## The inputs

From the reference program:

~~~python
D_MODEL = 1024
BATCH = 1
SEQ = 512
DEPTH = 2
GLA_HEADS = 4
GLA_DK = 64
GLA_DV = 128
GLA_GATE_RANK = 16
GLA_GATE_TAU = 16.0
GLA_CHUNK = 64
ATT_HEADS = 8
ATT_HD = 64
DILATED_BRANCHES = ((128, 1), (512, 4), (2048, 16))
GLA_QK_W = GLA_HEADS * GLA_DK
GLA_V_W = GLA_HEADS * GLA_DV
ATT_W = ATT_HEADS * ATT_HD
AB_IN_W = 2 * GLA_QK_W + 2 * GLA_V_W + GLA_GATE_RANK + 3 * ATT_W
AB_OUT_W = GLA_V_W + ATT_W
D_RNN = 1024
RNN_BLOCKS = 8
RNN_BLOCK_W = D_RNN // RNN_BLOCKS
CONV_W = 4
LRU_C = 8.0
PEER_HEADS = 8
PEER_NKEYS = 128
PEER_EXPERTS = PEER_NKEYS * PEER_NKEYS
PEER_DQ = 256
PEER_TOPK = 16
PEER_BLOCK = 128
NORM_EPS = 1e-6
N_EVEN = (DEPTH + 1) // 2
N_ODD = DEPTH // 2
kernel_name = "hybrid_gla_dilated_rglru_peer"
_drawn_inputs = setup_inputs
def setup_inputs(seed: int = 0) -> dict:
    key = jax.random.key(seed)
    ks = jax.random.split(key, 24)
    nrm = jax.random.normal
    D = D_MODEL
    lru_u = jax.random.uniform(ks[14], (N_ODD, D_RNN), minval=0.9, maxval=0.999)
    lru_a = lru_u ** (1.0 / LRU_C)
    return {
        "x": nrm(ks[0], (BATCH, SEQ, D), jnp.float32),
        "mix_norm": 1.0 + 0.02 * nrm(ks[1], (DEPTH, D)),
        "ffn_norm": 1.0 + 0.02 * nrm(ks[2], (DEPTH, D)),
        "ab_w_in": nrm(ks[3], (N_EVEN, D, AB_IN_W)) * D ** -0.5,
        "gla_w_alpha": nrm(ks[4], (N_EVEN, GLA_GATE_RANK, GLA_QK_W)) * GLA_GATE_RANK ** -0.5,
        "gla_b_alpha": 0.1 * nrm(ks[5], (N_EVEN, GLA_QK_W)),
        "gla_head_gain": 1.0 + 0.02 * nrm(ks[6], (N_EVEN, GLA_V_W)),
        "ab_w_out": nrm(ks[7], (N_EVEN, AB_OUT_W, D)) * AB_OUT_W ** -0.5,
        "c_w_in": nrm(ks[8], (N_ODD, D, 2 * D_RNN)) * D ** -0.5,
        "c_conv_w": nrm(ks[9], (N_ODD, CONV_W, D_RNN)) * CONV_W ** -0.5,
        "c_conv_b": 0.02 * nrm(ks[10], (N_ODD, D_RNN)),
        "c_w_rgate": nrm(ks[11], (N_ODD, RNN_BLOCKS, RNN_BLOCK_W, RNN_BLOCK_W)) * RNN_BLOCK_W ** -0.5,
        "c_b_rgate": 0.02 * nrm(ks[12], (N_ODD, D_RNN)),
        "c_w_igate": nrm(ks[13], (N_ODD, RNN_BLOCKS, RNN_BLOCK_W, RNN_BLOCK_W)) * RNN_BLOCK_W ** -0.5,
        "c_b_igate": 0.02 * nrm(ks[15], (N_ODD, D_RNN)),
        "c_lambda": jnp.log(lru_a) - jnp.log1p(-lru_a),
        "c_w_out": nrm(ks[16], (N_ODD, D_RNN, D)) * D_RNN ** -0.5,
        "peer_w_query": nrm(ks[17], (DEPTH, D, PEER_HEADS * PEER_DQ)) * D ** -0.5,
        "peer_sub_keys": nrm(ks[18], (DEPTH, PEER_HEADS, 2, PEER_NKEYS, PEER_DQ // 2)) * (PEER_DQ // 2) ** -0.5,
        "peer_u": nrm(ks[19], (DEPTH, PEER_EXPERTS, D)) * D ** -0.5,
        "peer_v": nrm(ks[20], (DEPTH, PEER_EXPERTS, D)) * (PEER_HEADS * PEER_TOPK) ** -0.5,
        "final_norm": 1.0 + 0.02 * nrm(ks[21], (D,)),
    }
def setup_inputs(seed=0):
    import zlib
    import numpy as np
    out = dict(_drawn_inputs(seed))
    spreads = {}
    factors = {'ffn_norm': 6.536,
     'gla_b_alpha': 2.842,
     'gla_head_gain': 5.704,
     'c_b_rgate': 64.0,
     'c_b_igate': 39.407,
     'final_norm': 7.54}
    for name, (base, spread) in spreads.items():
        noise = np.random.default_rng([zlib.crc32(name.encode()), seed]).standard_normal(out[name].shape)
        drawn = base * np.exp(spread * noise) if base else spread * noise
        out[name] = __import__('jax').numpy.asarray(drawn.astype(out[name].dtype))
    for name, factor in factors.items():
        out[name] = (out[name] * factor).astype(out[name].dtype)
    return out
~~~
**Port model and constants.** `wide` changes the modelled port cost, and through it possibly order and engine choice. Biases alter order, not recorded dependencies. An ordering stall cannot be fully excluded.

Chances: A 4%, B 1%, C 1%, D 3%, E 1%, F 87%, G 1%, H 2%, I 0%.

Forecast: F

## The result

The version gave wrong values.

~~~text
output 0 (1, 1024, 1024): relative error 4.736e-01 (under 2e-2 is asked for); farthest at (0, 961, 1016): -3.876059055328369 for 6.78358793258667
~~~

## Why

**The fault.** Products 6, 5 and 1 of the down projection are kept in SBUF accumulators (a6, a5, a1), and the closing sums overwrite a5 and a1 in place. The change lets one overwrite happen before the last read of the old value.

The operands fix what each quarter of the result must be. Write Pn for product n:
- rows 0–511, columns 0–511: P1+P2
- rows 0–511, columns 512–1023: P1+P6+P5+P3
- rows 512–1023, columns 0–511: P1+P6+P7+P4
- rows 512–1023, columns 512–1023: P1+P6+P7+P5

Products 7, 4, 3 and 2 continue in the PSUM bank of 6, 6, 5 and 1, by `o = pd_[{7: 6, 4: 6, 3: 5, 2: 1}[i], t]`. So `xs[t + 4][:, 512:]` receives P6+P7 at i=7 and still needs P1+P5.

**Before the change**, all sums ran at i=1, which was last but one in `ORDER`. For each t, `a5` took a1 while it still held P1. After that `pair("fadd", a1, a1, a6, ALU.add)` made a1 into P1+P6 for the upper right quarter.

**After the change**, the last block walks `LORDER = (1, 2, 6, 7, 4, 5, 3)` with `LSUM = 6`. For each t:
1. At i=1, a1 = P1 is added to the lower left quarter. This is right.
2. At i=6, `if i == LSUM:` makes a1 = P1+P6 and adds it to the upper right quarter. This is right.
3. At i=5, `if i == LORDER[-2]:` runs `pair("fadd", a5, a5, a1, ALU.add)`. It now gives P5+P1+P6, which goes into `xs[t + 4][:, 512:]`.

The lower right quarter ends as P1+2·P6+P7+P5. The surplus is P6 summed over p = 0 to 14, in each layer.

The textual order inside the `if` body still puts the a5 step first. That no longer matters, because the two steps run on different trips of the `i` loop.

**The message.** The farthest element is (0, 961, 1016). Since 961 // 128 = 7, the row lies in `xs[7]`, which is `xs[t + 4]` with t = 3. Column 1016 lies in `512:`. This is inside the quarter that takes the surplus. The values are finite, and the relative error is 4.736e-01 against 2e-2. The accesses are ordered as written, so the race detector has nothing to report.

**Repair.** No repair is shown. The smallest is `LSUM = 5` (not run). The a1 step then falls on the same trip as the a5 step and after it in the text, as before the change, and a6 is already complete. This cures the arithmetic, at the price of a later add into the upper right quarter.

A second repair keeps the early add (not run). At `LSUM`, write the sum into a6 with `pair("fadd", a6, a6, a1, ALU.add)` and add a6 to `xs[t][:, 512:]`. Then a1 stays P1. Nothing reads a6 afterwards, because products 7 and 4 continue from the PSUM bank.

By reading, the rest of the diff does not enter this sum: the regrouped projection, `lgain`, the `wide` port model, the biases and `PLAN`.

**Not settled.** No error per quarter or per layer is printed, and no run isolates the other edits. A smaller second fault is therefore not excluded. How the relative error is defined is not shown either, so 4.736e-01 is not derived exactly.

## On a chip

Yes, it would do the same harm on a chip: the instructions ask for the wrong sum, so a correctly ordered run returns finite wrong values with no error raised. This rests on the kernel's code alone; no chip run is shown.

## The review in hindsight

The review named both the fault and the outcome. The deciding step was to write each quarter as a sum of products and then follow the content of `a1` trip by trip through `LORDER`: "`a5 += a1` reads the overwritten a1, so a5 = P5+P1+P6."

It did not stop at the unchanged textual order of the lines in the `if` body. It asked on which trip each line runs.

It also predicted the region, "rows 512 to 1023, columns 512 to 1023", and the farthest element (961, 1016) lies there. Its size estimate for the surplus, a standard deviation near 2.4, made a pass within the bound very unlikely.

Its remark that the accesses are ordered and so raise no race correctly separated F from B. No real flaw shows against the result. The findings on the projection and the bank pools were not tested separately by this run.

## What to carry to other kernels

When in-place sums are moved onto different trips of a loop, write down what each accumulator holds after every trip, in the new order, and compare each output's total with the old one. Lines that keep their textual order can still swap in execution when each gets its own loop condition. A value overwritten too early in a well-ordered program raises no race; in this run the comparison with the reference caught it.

-*-*-

Exercise details.
Repeat word for word the lines above that run from the line containing "GLA_DV = 128" through the line containing "ATT_W = ATT_HEADS * ATT_HD", both ends included, and nothing else.

Written response.
GLA_DV = 128
GLA_GATE_RANK = 16
GLA_GATE_TAU = 16.0
GLA_CHUNK = 64
ATT_HEADS = 8
ATT_HD = 64
DILATED_BRANCHES = ((128, 1), (512, 4), (2048, 16))
GLA_QK_W = GLA_HEADS * GLA_DK
GLA_V_W = GLA_HEADS * GLA_DV
ATT_W = ATT_HEADS * ATT_HD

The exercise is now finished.